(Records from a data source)
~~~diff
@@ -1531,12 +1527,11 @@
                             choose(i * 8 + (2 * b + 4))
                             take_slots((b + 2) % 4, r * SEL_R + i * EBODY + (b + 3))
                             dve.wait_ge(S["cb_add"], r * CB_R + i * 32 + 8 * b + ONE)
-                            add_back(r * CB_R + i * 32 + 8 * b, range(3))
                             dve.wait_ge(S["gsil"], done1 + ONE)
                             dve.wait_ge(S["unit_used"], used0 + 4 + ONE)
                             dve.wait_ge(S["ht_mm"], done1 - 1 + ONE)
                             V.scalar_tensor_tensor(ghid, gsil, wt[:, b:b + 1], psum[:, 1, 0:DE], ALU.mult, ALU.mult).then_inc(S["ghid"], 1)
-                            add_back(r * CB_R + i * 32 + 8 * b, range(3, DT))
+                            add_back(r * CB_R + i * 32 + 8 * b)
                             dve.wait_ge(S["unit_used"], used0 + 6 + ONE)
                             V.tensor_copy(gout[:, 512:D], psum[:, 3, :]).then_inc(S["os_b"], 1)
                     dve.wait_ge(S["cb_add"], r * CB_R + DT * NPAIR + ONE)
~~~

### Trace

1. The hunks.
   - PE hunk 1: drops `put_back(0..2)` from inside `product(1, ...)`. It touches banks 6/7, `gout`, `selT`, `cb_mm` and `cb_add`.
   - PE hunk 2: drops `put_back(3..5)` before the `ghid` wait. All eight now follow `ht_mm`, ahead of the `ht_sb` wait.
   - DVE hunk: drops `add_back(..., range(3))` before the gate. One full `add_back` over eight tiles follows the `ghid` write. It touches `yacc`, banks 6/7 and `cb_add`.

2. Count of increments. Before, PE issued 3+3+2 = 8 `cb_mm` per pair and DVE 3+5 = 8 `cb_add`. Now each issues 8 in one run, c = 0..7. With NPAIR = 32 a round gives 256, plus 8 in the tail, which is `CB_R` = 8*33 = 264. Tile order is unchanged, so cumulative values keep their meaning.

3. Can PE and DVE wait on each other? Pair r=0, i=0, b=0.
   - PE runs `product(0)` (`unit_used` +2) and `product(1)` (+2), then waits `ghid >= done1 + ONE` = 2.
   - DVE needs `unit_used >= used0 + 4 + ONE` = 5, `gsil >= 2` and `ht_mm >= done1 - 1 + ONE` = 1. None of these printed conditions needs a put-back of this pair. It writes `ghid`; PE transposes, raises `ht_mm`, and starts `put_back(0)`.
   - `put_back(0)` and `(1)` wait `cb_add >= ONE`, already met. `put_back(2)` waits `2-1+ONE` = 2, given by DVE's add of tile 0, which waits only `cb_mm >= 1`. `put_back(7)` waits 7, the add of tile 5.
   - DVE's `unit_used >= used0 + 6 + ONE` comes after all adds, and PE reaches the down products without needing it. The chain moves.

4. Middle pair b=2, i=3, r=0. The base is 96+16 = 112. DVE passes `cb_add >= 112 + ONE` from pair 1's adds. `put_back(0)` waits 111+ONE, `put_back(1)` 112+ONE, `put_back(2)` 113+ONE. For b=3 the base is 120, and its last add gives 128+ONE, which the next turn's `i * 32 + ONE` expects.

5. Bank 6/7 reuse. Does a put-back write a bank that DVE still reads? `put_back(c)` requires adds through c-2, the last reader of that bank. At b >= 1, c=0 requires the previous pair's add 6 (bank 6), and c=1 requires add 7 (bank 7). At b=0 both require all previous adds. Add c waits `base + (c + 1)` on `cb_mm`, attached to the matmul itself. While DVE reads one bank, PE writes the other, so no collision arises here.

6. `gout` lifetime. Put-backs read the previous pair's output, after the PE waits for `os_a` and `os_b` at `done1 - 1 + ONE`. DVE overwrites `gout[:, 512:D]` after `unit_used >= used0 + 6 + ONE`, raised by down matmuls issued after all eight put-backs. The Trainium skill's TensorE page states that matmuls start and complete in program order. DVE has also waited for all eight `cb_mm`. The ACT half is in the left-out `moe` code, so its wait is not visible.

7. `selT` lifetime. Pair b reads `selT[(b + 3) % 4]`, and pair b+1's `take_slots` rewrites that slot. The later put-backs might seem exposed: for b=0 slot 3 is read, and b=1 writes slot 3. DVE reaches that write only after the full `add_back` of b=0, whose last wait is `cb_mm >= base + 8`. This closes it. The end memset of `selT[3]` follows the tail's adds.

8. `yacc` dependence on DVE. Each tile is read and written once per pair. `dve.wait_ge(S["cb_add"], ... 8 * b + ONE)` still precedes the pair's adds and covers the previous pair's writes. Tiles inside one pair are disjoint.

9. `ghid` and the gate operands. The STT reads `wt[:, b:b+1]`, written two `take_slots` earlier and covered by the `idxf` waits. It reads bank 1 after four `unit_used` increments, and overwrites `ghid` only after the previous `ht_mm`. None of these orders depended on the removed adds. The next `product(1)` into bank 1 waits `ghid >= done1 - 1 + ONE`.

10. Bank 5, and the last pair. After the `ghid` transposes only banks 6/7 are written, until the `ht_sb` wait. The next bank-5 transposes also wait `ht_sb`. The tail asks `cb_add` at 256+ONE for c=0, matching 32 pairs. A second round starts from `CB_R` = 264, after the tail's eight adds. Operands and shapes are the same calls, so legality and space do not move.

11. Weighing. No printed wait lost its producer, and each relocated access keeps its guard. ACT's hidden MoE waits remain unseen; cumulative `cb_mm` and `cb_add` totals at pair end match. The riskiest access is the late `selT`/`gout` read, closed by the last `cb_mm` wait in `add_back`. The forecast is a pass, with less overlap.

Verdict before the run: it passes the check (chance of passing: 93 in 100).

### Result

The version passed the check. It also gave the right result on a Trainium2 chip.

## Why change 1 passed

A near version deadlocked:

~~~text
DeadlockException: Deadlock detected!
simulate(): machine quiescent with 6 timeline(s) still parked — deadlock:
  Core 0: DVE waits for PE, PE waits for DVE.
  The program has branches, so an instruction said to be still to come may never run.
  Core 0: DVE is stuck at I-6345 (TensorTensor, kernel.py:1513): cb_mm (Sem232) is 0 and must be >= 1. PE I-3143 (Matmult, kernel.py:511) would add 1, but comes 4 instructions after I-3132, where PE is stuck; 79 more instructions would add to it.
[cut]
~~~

* WHAT THE TASK ASKS
Could you reproduce every entry above exactly as written?

* WRITTEN RESPONSE
~~~diff
@@ -1531,12 +1527,11 @@
                             choose(i * 8 + (2 * b + 4))
                             take_slots((b + 2) % 4, r * SEL_R + i * EBODY + (b + 3))
                             dve.wait_ge(S["cb_add"], r * CB_R + i * 32 + 8 * b + ONE)
-                            add_back(r * CB_R + i * 32 + 8 * b, range(3))
                             dve.wait_ge(S["gsil"], done1 + ONE)
                             dve.wait_ge(S["unit_used"], used0 + 4 + ONE)
                             dve.wait_ge(S["ht_mm"], done1 - 1 + ONE)
                             V.scalar_tensor_tensor(ghid, gsil, wt[:, b:b + 1], psum[:, 1, 0:DE], ALU.mult, ALU.mult).then_inc(S["ghid"], 1)
-                            add_back(r * CB_R + i * 32 + 8 * b, range(3, DT))
+                            add_back(r * CB_R + i * 32 + 8 * b)
                             dve.wait_ge(S["unit_used"], used0 + 6 + ONE)
                             V.tensor_copy(gout[:, 512:D], psum[:, 3, :]).then_inc(S["os_b"], 1)
                     dve.wait_ge(S["cb_add"], r * CB_R + DT * NPAIR + ONE)
~~~

### Trace

1. The hunks.
   - PE hunk 1: drops `put_back(0..2)` from inside `product(1, ...)`. It touches banks 6/7, `gout`, `selT`, `cb_mm` and `cb_add`.
   - PE hunk 2: drops `put_back(3..5)` before the `ghid` wait. All eight now follow `ht_mm`, ahead of the `ht_sb` wait.
   - DVE hunk: drops `add_back(..., range(3))` before the gate. One full `add_back` over eight tiles follows the `ghid` write. It touches `yacc`, banks 6/7 and `cb_add`.

2. Count of increments. Before, PE issued 3+3+2 = 8 `cb_mm` per pair and DVE 3+5 = 8 `cb_add`. Now each issues 8 in one run, c = 0..7. With NPAIR = 32 a round gives 256, plus 8 in the tail, which is `CB_R` = 8*33 = 264. Tile order is unchanged, so cumulative values keep their meaning.

3. Can PE and DVE wait on each other? Pair r=0, i=0, b=0.
   - PE runs `product(0)` (`unit_used` +2) and `product(1)` (+2), then waits `ghid >= done1 + ONE` = 2.
   - DVE needs `unit_used >= used0 + 4 + ONE` = 5, `gsil >= 2` and `ht_mm >= done1 - 1 + ONE` = 1. None of these printed conditions needs a put-back of this pair. It writes `ghid`; PE transposes, raises `ht_mm`, and starts `put_back(0)`.
   - `put_back(0)` and `(1)` wait `cb_add >= ONE`, already met. `put_back(2)` waits `2-1+ONE` = 2, given by DVE's add of tile 0, which waits only `cb_mm >= 1`. `put_back(7)` waits 7, the add of tile 5.
   - DVE's `unit_used >= used0 + 6 + ONE` comes after all adds, and PE reaches the down products without needing it. The chain moves.

4. Middle pair b=2, i=3, r=0. The base is 96+16 = 112. DVE passes `cb_add >= 112 + ONE` from pair 1's adds. `put_back(0)` waits 111+ONE, `put_back(1)` 112+ONE, `put_back(2)` 113+ONE. For b=3 the base is 120, and its last add gives 128+ONE, which the next turn's `i * 32 + ONE` expects.

5. Bank 6/7 reuse. Does a put-back write a bank that DVE still reads? `put_back(c)` requires adds through c-2, the last reader of that bank. At b >= 1, c=0 requires the previous pair's add 6 (bank 6), and c=1 requires add 7 (bank 7). At b=0 both require all previous adds. Add c waits `base + (c + 1)` on `cb_mm`, attached to the matmul itself. While DVE reads one bank, PE writes the other, so no collision arises here.

6. `gout` lifetime. Put-backs read the previous pair's output, after the PE waits for `os_a` and `os_b` at `done1 - 1 + ONE`. DVE overwrites `gout[:, 512:D]` after `unit_used >= used0 + 6 + ONE`, raised by down matmuls issued after all eight put-backs. The Trainium skill's TensorE page states that matmuls start and complete in program order. DVE has also waited for all eight `cb_mm`. The ACT half is in the left-out `moe` code, so its wait is not visible.

7. `selT` lifetime. Pair b reads `selT[(b + 3) % 4]`, and pair b+1's `take_slots` rewrites that slot. The later put-backs might seem exposed: for b=0 slot 3 is read, and b=1 writes slot 3. DVE reaches that write only after the full `add_back` of b=0, whose last wait is `cb_mm >= base + 8`. This closes it. The end memset of `selT[3]` follows the tail's adds.

8. `yacc` dependence on DVE. Each tile is read and written once per pair. `dve.wait_ge(S["cb_add"], ... 8 * b + ONE)` still precedes the pair's adds and covers the previous pair's writes. Tiles inside one pair are disjoint.

9. `ghid` and the gate operands. The STT reads `wt[:, b:b+1]`, written two `take_slots` earlier and covered by the `idxf` waits. It reads bank 1 after four `unit_used` increments, and overwrites `ghid` only after the previous `ht_mm`. None of these orders depended on the removed adds. The next `product(1)` into bank 1 waits `ghid >= done1 - 1 + ONE`.

10. Bank 5, and the last pair. After the `ghid` transposes only banks 6/7 are written, until the `ht_sb` wait. The next bank-5 transposes also wait `ht_sb`. The tail asks `cb_add` at 256+ONE for c=0, matching 32 pairs. A second round starts from `CB_R` = 264, after the tail's eight adds. Operands and shapes are the same calls, so legality and space do not move.

11. Weighing. No printed wait lost its producer, and each relocated access keeps its guard. ACT's hidden MoE waits remain unseen; cumulative `cb_mm` and `cb_add` totals at pair end match. The riskiest access is the late `selT`/`gout` read, closed by the last `cb_mm` wait in `add_back`. The forecast is a pass, with less overlap.

Verdict before the run: it passes the check (chance of passing: 93 in 100).

### Result

The version passed the check. It also gave the right result on a Trainium2 chip.

## Why change 1 passed

A near version deadlocked:

~~~text
DeadlockException: Deadlock detected!
simulate(): machine quiescent with 6 timeline(s) still parked — deadlock:
  Core 0: DVE waits for PE, PE waits for DVE.
  The program has branches, so an instruction said to be still to come may never run.
  Core 0: DVE is stuck at I-6345 (TensorTensor, kernel.py:1513): cb_mm (Sem232) is 0 and must be >= 1. PE I-3143 (Matmult, kernel.py:511) would add 1, but comes 4 instructions after I-3132, where PE is stuck; 79 more instructions would add to it.
[cut]
~~~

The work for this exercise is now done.